Task details
Print each line once more, unchanged, from the line holding "12. Weighing. The" to the end of the listing below.
━━━━━ Supplied material
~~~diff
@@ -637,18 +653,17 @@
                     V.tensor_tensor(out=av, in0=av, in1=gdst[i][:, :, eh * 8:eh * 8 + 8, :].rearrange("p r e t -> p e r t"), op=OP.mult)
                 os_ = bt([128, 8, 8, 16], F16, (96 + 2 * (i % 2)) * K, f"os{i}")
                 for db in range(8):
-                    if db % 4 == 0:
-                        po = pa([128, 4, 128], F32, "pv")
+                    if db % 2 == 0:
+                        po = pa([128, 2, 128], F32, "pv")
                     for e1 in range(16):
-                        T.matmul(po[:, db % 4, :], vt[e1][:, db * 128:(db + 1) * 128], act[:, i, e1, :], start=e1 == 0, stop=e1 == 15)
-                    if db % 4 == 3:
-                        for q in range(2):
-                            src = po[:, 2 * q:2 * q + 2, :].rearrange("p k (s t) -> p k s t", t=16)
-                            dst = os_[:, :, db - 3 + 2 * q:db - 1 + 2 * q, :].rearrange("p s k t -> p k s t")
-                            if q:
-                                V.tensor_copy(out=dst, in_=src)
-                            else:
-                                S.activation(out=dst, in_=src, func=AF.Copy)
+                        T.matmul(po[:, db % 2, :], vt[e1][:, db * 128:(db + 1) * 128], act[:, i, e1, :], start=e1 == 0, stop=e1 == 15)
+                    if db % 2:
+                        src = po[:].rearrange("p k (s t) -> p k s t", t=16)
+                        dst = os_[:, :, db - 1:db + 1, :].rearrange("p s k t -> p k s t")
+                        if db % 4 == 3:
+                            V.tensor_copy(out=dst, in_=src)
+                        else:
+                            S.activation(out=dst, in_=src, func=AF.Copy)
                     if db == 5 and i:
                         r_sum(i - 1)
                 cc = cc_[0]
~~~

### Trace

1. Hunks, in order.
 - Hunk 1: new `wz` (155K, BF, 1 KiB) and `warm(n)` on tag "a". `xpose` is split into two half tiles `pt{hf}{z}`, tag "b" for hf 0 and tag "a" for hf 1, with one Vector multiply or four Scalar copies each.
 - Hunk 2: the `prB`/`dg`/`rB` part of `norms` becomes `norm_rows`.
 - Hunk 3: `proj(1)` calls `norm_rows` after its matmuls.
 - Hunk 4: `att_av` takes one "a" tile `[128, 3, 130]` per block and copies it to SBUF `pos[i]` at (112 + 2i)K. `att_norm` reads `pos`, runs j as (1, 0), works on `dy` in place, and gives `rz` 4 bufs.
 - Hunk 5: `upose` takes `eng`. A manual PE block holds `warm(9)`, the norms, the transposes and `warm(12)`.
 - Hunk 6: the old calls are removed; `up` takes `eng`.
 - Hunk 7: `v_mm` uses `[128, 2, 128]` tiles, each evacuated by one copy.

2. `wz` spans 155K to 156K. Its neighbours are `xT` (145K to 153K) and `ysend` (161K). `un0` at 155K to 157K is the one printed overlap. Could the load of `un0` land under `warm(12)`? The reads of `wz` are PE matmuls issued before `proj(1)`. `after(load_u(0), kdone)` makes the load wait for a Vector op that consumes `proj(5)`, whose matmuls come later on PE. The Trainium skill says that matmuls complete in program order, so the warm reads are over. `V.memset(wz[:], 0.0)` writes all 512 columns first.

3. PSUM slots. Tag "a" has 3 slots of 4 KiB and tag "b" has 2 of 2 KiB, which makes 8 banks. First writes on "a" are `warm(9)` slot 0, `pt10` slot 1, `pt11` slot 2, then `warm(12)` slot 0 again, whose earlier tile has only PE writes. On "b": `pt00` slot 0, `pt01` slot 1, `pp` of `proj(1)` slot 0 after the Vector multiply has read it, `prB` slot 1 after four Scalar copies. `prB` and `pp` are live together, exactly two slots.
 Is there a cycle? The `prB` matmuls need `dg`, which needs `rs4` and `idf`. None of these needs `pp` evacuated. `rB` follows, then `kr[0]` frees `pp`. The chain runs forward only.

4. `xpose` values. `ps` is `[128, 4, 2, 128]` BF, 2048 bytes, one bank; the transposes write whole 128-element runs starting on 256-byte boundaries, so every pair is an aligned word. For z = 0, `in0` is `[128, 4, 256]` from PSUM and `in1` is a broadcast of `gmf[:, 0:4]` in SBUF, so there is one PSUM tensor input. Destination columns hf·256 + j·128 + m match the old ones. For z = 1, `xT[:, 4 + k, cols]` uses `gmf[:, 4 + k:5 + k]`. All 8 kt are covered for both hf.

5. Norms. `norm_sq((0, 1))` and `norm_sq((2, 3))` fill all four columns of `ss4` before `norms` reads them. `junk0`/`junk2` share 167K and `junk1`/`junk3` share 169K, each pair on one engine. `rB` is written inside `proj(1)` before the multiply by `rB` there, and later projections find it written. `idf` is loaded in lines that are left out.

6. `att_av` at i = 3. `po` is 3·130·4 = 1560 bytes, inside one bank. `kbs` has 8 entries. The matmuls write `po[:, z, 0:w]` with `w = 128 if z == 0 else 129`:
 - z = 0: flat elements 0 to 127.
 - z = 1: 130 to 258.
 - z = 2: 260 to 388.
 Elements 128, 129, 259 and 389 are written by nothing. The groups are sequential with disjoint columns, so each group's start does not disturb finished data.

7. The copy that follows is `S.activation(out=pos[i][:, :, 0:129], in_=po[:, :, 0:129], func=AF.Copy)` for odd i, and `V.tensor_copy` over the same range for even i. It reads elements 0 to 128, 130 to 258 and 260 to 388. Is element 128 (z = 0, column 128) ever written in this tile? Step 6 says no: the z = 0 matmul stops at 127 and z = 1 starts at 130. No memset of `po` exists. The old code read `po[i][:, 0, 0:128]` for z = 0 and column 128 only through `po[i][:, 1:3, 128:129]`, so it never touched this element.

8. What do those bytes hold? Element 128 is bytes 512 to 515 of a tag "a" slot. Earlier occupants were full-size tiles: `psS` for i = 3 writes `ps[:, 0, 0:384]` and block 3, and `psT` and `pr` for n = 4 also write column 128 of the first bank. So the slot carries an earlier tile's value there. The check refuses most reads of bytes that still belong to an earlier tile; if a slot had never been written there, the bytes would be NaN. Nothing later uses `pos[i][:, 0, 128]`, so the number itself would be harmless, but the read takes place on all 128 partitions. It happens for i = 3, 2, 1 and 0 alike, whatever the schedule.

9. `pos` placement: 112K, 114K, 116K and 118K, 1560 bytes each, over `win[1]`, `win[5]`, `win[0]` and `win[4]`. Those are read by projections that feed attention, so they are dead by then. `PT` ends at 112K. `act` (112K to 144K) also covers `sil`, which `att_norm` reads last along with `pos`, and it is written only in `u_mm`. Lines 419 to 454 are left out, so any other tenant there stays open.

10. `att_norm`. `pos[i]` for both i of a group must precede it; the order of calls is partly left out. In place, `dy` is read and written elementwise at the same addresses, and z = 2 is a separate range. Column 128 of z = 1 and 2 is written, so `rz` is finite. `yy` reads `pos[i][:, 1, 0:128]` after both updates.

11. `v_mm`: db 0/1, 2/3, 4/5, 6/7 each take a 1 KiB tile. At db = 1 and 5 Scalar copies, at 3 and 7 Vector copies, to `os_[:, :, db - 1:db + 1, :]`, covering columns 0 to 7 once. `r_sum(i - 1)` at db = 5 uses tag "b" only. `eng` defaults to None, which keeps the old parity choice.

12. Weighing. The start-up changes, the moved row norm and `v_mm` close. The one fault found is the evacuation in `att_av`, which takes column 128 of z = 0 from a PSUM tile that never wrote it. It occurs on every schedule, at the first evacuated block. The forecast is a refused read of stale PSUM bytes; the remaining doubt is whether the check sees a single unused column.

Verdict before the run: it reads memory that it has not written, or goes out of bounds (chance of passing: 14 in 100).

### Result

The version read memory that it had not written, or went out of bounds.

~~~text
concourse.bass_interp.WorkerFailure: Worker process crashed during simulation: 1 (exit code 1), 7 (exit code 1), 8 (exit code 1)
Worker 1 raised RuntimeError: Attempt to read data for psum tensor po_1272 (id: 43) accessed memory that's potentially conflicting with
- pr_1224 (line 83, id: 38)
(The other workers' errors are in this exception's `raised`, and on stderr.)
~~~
━━━━━━━━━━
Answer to this task
12. Weighing. The start-up changes, the moved row norm and `v_mm` close. The one fault found is the evacuation in `att_av`, which takes column 128 of z = 0 from a PSUM tile that never wrote it. It occurs on every schedule, at the first evacuated block. The forecast is a refused read of stale PSUM bytes; the remaining doubt is whether the check sees a single unused column.

Verdict before the run: it reads memory that it has not written, or goes out of bounds (chance of passing: 14 in 100).

### Result

The version read memory that it had not written, or went out of bounds.

~~~text
concourse.bass_interp.WorkerFailure: Worker process crashed during simulation: 1 (exit code 1), 7 (exit code 1), 8 (exit code 1)
Worker 1 raised RuntimeError: Attempt to read data for psum tensor po_1272 (id: 43) accessed memory that's potentially conflicting with
- pr_1224 (line 83, id: 38)
(The other workers' errors are in this exception's `raised`, and on stderr.)
~~~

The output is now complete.